## TASK GOAL
When the string "scratch" appears in a line of the records, show the whole line.

-- DATA FOR THE TASK follows --

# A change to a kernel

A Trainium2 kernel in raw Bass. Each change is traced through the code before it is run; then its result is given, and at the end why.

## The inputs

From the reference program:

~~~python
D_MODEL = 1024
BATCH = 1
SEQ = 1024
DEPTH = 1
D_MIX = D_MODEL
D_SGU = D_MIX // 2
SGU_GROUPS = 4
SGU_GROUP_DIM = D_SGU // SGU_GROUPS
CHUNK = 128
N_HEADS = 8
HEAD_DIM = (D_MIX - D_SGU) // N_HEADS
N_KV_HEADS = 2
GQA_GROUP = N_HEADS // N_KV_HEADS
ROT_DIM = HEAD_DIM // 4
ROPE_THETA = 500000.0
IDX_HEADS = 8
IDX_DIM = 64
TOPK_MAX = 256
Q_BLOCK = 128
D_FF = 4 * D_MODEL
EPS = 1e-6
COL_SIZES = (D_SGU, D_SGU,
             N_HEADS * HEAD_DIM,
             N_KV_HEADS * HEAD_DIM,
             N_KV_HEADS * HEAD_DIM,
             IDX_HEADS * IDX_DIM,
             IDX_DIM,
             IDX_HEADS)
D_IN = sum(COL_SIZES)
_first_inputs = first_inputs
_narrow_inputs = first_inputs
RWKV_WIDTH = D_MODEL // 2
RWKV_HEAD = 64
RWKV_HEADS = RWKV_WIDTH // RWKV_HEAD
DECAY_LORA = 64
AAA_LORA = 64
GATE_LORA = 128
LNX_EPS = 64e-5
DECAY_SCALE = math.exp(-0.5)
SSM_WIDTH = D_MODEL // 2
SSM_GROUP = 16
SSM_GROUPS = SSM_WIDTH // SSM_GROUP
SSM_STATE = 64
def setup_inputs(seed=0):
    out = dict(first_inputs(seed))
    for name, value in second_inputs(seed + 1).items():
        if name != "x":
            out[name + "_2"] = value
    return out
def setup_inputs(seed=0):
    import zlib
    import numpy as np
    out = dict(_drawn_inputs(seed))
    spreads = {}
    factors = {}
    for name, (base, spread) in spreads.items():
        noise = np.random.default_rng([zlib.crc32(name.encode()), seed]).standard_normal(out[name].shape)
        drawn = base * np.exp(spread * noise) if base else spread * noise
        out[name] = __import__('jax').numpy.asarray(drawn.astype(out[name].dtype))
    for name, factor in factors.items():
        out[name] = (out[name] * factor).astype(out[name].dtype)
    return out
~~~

-- DATA FOR THE TASK concluded --
-- DATA FOR THE TASK follows --

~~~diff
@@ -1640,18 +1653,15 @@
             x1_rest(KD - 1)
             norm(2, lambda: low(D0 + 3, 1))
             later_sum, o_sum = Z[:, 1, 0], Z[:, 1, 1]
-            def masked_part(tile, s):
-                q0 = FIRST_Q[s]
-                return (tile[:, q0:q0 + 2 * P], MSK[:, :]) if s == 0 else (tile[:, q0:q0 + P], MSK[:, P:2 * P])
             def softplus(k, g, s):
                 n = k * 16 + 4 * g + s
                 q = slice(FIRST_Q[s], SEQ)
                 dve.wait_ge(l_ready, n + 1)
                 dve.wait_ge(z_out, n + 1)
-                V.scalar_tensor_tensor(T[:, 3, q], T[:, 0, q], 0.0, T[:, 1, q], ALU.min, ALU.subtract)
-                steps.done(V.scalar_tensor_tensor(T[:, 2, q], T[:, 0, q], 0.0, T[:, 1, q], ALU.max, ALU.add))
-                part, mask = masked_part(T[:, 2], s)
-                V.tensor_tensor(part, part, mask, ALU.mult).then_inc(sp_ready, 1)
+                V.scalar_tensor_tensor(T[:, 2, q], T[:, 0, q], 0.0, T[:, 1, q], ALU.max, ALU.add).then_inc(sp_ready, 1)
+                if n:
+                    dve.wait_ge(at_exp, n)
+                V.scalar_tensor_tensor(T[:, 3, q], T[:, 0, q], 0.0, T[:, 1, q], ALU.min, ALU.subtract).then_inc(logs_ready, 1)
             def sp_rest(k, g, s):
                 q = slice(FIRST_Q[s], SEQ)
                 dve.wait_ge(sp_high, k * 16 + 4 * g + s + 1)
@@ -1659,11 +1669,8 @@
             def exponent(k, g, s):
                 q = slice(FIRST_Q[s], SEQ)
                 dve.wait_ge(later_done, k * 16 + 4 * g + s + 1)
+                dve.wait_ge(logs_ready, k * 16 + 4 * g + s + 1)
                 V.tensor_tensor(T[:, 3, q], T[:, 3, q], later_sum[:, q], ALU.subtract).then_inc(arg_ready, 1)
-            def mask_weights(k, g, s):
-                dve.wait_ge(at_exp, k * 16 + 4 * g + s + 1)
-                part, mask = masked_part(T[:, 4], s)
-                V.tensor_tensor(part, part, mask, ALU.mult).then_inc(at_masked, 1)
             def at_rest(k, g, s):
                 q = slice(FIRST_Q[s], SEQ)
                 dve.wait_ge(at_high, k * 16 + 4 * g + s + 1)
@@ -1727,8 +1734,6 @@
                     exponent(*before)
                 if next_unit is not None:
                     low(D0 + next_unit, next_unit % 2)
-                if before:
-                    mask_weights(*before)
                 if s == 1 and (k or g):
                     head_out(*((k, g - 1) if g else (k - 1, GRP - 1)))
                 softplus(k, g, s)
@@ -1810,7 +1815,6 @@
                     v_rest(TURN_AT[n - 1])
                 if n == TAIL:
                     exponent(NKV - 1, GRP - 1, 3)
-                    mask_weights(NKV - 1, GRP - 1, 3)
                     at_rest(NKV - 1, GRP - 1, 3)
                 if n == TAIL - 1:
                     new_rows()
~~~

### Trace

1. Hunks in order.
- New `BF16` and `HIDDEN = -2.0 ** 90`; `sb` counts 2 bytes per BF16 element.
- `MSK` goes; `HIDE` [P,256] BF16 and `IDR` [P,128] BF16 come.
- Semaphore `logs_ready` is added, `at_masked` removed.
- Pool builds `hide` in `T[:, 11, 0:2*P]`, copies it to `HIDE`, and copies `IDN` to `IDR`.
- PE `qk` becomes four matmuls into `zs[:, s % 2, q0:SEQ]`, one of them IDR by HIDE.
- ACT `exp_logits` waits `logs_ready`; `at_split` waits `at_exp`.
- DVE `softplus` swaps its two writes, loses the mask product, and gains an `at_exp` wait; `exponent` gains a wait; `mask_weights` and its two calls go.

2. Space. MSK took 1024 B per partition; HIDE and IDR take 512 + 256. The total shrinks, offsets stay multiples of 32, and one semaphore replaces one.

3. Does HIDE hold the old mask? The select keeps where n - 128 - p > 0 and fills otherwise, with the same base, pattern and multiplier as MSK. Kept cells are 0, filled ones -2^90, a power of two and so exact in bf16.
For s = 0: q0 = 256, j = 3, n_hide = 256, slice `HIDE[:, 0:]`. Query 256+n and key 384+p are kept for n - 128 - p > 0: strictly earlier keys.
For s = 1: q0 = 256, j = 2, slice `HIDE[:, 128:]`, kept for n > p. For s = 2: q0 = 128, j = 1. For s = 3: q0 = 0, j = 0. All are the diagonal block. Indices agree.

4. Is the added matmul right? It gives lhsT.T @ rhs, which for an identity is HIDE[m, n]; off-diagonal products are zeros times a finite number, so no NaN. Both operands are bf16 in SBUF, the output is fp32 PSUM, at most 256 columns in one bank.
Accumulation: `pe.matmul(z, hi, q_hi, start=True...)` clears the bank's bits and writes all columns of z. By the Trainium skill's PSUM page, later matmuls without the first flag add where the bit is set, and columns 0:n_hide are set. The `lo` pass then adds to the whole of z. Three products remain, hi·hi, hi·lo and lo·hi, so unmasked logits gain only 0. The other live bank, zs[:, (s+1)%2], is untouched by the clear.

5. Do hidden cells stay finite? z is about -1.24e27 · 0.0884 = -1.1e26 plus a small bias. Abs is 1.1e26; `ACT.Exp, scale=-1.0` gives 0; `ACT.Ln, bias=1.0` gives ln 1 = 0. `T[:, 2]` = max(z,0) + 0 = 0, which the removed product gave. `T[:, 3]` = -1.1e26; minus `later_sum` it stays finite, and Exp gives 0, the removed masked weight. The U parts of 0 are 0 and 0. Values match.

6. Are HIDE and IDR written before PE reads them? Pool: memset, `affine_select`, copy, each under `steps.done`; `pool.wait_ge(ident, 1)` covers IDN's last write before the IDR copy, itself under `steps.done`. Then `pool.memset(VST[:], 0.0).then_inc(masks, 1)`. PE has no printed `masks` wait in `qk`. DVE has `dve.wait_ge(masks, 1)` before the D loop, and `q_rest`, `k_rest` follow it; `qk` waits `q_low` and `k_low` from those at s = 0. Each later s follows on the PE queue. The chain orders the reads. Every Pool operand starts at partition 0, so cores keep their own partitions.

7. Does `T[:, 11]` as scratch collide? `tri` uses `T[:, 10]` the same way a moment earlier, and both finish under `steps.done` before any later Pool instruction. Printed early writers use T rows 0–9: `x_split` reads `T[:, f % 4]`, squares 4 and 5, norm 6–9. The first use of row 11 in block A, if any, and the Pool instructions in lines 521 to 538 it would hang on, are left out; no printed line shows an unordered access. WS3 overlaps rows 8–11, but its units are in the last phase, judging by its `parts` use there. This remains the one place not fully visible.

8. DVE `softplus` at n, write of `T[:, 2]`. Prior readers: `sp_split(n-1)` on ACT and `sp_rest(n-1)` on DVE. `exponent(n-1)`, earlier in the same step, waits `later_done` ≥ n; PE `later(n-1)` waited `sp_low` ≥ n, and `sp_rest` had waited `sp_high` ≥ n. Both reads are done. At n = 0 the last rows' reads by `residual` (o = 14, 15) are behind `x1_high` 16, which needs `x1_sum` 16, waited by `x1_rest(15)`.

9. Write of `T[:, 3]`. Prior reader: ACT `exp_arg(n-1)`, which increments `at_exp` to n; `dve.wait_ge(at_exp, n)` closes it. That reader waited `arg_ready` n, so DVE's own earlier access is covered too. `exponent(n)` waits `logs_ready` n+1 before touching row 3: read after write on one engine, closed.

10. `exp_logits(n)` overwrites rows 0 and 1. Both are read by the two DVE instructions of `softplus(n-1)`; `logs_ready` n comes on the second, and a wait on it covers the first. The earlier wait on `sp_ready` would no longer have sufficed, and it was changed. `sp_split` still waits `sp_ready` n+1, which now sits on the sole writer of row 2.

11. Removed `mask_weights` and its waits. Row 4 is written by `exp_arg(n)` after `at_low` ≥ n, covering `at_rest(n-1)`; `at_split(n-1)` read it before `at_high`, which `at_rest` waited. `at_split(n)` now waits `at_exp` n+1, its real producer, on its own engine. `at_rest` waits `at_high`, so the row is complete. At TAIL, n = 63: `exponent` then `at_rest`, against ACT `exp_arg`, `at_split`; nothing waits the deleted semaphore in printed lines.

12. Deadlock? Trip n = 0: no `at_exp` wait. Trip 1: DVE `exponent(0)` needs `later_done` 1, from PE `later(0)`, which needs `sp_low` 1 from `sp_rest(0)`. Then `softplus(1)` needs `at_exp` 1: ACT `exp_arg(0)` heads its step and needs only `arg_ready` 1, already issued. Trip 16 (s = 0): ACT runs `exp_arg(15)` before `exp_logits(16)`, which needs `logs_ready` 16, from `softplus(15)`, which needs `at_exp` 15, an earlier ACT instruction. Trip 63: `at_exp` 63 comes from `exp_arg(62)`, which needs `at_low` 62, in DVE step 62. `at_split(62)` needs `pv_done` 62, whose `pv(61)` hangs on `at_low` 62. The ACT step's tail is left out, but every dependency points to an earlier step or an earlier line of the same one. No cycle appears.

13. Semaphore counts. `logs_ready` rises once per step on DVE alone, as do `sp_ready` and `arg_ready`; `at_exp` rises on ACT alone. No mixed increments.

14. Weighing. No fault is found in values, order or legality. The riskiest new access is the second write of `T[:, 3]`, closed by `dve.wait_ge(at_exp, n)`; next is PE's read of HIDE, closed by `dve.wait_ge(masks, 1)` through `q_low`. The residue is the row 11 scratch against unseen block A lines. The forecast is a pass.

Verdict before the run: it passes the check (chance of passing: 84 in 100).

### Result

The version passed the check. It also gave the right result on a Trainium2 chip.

-- DATA FOR THE TASK concluded --

## EXERCISE RESPONSE
7. Does `T[:, 11]` as scratch collide? `tri` uses `T[:, 10]` the same way a moment earlier, and both finish under `steps.done` before any later Pool instruction. Printed early writers use T rows 0–9: `x_split` reads `T[:, f % 4]`, squares 4 and 5, norm 6–9. The first use of row 11 in block A, if any, and the Pool instructions in lines 521 to 538 it would hang on, are left out; no printed line shows an unordered access. WS3 overlaps rows 8–11, but its units are in the last phase, judging by its `parts` use there. This remains the one place not fully visible.
14. Weighing. No fault is found in values, order or legality. The riskiest new access is the second write of `T[:, 3]`, closed by `dve.wait_ge(at_exp, n)`; next is PE's read of HIDE, closed by `dve.wait_ge(masks, 1)` through `q_low`. The residue is the row 11 scratch against unseen block A lines. The forecast is a pass.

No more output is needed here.